▸ **BRIEF**:
Once the line with "106.85 | 201.35 |" is found in the data, output it and each following line exactly, up to and including the line with "The middle column", and nothing before or after.

(Records from a collection)
-*-
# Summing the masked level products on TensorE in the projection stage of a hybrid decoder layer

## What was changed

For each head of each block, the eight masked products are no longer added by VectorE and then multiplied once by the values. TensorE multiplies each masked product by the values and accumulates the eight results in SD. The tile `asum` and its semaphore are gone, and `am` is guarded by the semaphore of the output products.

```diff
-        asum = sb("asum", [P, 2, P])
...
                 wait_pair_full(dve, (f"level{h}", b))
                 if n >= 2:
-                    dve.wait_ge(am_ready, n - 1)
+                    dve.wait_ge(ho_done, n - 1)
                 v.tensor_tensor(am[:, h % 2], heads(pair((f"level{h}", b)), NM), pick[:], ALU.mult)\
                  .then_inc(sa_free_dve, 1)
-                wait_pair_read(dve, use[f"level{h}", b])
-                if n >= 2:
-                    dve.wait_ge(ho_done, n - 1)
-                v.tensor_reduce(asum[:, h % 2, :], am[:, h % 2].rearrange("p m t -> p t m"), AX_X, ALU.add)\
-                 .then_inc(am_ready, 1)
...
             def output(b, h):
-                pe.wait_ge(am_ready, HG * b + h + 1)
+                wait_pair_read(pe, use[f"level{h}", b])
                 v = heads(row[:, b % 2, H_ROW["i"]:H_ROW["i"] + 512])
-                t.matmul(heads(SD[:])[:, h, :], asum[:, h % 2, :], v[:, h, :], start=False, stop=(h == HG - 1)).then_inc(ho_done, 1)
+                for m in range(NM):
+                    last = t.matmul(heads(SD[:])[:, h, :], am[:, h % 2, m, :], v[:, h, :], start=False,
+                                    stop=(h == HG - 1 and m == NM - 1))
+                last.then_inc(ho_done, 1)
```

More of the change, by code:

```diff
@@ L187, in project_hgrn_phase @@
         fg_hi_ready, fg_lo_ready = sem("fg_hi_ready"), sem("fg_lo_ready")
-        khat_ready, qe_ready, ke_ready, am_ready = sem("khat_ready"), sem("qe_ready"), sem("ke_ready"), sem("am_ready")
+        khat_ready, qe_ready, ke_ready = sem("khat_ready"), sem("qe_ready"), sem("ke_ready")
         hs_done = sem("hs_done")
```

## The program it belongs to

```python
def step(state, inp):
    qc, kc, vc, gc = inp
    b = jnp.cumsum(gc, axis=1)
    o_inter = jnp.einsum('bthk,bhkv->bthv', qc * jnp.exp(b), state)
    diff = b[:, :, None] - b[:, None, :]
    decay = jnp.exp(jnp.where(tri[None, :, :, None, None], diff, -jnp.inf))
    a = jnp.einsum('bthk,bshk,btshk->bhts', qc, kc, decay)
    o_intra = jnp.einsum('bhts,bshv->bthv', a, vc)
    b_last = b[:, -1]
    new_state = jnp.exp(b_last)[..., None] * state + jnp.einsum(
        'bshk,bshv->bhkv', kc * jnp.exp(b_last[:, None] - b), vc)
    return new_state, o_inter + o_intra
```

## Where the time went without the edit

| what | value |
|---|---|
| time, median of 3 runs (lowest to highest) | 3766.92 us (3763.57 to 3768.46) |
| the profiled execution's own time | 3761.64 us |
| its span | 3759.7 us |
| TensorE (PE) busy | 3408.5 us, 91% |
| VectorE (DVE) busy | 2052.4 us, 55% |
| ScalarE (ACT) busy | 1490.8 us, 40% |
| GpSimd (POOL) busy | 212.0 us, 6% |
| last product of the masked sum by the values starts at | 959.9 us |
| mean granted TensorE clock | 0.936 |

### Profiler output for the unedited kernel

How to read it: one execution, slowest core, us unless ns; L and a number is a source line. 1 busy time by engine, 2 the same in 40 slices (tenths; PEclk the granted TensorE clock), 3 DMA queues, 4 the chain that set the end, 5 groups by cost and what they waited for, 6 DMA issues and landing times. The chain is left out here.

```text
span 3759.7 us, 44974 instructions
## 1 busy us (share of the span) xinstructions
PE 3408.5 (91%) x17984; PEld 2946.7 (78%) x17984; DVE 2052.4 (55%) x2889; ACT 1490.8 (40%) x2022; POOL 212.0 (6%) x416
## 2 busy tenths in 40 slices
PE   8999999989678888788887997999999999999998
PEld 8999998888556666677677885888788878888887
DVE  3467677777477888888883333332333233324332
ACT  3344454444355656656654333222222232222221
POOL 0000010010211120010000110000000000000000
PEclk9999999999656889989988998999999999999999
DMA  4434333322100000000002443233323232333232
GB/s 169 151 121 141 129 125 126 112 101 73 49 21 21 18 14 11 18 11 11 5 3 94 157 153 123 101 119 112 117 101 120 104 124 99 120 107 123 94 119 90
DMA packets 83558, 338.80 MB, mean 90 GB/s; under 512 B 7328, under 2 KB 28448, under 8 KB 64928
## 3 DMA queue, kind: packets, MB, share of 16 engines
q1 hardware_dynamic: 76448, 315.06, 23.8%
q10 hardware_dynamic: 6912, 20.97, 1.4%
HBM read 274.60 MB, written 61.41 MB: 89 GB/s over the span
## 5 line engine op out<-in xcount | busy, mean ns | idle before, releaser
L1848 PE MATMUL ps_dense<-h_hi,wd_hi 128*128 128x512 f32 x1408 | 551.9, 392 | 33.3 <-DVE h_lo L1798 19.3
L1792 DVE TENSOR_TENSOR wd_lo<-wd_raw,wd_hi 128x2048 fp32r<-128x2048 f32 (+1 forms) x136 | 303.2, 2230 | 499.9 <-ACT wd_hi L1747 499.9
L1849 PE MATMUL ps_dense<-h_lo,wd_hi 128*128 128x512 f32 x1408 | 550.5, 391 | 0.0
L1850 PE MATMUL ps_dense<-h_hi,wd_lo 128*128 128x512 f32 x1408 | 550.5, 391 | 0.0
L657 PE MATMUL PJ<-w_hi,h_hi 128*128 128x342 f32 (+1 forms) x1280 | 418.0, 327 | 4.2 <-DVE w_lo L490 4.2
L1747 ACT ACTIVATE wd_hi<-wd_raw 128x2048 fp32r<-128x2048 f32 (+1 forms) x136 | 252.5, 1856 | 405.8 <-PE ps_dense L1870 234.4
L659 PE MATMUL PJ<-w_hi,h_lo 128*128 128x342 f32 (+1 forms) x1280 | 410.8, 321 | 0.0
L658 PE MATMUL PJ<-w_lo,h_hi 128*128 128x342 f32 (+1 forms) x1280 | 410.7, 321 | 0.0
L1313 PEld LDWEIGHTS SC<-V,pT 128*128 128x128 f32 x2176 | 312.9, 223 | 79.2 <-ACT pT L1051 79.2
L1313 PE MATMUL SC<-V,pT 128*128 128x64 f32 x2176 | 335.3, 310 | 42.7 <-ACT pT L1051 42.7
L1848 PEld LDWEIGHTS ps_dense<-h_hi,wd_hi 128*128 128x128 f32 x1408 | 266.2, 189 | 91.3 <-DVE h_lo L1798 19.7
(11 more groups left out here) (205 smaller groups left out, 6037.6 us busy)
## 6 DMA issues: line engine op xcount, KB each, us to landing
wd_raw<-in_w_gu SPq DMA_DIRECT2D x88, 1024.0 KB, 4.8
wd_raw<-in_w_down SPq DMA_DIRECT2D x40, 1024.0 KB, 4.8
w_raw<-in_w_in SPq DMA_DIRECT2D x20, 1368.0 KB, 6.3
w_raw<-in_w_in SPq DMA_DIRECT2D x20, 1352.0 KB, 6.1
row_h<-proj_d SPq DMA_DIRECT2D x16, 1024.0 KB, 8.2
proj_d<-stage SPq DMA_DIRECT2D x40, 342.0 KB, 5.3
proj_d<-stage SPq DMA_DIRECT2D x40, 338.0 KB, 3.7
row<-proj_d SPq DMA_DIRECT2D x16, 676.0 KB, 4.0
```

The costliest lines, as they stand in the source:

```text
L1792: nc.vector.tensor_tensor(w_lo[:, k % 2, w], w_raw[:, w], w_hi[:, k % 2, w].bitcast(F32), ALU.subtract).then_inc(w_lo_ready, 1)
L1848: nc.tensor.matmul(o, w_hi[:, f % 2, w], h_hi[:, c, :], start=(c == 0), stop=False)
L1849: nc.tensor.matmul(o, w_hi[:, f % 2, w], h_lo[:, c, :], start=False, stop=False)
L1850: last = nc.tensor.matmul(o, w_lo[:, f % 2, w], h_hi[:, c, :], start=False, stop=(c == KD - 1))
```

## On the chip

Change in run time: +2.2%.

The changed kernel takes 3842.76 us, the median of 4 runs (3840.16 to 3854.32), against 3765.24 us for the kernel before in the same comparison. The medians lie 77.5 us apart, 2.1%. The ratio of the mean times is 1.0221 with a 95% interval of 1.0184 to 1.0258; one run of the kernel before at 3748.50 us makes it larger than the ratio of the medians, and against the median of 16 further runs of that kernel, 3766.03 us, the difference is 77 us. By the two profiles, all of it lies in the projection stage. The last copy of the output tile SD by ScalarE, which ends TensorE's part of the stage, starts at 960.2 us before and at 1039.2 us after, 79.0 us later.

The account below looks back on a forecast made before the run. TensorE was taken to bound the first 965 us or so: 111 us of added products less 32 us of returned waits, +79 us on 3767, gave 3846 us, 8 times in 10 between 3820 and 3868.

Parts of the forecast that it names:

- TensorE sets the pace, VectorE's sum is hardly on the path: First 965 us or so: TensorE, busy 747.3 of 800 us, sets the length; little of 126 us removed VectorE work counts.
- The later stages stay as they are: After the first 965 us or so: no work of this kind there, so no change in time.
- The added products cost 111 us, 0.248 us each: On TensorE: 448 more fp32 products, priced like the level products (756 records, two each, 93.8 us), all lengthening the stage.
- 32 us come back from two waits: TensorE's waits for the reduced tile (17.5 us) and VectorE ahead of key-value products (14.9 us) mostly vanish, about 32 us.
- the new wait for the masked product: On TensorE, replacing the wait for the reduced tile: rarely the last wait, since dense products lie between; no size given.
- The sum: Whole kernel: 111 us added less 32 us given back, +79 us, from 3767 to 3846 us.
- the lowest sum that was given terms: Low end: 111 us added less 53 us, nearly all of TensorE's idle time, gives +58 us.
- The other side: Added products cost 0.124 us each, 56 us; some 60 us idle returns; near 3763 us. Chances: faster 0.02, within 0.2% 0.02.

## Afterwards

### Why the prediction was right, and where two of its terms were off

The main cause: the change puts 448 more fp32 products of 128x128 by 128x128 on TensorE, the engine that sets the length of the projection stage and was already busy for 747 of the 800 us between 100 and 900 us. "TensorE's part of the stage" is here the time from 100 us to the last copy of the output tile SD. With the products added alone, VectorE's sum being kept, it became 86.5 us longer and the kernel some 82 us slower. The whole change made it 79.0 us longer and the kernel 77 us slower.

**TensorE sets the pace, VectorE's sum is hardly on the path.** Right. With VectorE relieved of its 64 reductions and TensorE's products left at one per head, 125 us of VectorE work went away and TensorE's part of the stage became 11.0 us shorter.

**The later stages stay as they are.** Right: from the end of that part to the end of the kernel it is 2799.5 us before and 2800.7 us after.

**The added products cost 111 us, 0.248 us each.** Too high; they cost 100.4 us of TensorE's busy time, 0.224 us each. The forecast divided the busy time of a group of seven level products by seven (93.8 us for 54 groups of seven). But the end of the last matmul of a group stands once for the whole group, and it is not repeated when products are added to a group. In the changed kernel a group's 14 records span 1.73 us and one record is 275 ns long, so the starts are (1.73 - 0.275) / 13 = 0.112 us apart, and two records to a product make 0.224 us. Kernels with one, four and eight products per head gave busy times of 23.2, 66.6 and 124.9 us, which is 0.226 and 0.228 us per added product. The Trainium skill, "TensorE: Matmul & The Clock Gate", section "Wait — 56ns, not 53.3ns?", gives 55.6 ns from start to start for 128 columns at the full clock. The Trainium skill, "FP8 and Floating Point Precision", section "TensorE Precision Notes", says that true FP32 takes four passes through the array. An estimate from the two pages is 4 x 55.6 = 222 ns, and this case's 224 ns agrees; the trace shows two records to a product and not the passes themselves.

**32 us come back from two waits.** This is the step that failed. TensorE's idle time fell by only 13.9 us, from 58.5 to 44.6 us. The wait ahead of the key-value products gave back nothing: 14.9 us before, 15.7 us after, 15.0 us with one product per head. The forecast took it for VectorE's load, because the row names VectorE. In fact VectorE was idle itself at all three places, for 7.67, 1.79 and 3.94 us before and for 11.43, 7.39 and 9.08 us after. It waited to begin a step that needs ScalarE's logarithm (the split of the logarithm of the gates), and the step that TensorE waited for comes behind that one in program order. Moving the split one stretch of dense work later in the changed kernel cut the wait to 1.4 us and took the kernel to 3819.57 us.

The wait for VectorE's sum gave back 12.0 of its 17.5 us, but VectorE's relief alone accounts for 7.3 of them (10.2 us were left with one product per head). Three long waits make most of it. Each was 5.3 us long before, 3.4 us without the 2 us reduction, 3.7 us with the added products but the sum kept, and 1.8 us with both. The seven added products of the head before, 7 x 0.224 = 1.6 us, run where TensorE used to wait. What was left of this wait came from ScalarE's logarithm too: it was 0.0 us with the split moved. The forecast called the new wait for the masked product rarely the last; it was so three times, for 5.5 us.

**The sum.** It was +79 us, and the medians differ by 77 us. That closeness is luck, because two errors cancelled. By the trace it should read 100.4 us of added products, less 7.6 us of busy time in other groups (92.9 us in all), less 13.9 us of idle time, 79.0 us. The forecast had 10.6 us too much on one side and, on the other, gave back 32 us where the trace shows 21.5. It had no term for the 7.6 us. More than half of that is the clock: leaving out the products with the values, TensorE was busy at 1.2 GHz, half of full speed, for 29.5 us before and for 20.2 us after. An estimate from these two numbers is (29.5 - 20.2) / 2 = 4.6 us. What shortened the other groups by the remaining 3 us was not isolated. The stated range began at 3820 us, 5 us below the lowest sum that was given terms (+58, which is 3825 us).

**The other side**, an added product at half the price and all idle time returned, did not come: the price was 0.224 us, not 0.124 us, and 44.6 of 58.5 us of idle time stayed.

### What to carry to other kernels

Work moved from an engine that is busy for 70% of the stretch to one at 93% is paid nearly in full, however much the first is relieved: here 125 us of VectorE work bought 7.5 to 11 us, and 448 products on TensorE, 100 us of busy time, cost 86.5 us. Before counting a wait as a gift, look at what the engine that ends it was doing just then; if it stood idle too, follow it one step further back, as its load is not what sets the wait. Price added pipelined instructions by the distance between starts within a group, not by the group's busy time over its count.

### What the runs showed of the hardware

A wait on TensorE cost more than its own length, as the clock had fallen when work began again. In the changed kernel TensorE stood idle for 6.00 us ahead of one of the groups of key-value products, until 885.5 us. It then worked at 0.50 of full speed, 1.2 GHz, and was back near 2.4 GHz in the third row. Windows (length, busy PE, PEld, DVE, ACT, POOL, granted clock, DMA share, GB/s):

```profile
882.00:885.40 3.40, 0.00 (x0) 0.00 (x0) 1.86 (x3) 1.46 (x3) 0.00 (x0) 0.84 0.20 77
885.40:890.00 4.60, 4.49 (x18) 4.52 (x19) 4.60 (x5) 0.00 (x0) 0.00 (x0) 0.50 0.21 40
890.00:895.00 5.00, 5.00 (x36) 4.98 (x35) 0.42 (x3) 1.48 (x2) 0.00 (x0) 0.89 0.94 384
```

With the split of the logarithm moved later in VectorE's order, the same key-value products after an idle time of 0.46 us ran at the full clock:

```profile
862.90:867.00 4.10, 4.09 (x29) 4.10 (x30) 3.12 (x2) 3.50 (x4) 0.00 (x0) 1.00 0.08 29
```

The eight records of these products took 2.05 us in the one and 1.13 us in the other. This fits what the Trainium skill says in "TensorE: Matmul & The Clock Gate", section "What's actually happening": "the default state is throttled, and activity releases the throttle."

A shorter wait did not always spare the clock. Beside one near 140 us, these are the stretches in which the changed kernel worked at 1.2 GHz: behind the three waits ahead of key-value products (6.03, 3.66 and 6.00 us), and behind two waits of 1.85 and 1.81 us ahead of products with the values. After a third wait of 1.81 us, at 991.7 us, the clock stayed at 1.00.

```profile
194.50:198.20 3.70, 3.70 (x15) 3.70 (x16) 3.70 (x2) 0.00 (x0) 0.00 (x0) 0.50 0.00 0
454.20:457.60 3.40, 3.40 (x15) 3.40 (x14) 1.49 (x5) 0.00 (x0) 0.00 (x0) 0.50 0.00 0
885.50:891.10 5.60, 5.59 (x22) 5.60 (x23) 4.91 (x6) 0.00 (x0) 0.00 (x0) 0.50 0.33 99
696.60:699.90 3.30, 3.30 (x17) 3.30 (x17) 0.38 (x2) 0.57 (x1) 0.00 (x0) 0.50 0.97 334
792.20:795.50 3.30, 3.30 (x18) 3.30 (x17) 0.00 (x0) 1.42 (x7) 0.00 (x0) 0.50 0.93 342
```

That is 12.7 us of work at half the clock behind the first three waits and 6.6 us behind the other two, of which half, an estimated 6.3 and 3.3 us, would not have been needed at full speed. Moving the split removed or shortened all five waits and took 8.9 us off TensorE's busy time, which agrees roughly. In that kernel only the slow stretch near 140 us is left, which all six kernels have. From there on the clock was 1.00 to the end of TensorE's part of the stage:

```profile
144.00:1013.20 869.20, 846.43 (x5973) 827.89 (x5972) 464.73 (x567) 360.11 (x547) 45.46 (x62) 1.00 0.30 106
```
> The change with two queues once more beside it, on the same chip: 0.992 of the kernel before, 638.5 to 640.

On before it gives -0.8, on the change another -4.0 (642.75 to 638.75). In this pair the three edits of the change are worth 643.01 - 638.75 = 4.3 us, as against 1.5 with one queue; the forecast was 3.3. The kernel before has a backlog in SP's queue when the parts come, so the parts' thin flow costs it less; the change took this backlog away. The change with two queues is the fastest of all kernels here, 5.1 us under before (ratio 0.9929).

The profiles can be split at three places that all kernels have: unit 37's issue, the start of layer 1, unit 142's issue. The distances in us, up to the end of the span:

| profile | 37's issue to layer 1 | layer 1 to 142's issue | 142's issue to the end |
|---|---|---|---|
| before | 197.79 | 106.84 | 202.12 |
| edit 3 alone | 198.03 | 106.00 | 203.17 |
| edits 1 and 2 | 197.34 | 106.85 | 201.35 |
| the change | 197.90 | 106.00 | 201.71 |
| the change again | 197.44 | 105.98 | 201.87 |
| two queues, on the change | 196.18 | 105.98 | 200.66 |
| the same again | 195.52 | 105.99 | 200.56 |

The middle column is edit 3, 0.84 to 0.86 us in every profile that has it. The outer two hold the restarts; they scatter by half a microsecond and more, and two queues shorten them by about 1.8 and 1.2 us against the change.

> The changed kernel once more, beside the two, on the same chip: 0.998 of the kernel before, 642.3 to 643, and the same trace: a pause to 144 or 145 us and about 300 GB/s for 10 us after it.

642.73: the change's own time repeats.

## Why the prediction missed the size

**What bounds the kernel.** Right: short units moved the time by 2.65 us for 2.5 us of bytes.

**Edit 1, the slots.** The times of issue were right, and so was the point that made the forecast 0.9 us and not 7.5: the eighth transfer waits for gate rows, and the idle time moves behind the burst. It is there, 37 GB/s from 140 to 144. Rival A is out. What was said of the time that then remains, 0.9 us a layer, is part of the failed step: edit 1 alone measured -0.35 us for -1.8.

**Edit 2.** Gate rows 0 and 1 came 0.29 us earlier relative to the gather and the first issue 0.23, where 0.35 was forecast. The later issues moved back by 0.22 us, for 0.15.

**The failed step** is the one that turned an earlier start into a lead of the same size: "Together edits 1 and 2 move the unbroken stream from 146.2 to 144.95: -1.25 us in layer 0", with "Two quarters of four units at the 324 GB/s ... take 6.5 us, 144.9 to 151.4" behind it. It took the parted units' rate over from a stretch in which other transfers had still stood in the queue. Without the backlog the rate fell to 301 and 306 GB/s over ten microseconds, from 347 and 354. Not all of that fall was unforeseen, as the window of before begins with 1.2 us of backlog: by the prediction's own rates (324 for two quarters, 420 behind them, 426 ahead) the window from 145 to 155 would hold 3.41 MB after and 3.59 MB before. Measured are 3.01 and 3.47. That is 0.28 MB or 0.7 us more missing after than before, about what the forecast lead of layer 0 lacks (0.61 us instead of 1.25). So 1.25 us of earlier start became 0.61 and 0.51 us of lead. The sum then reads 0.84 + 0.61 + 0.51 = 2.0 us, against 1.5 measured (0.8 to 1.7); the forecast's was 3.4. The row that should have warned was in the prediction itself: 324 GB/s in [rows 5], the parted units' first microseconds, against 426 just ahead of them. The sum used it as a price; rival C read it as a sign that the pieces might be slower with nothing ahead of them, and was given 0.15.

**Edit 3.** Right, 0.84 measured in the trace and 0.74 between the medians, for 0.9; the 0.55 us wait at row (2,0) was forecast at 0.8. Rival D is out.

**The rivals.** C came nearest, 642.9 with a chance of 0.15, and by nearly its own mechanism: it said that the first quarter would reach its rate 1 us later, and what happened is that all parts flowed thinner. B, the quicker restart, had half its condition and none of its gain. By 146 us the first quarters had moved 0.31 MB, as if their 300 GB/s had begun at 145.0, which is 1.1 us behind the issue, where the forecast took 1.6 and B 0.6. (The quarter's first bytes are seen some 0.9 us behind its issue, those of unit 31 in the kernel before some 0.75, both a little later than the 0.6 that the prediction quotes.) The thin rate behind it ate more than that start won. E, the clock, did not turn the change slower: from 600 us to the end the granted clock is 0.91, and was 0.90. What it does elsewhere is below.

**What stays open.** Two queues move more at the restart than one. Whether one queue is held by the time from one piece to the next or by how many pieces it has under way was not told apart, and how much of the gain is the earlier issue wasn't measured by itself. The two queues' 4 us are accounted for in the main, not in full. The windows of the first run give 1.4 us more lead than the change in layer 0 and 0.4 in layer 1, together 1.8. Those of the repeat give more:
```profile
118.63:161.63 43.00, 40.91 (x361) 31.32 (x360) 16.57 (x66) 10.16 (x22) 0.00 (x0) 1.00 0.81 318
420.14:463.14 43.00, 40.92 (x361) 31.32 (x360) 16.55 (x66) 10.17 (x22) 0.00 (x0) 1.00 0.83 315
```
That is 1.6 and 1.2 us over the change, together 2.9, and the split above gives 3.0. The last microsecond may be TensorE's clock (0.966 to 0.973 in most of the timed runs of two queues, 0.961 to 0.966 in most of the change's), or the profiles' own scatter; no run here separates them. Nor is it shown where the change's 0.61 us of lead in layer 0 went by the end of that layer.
-*-
▸ **TASK OUTPUT**:
| edits 1 and 2 | 197.34 | 106.85 | 201.35 |
| the change | 197.90 | 106.00 | 201.71 |
| the change again | 197.44 | 105.98 | 201.87 |
| two queues, on the change | 196.18 | 105.98 | 200.66 |
| the same again | 195.52 | 105.99 | 200.56 |

The middle column is edit 3, 0.84 to 0.86 us in every profile that has it. The outer two hold the restarts; they scatter by half a microsecond and more, and two queues shorten them by about 1.8 and 1.2 us against the change.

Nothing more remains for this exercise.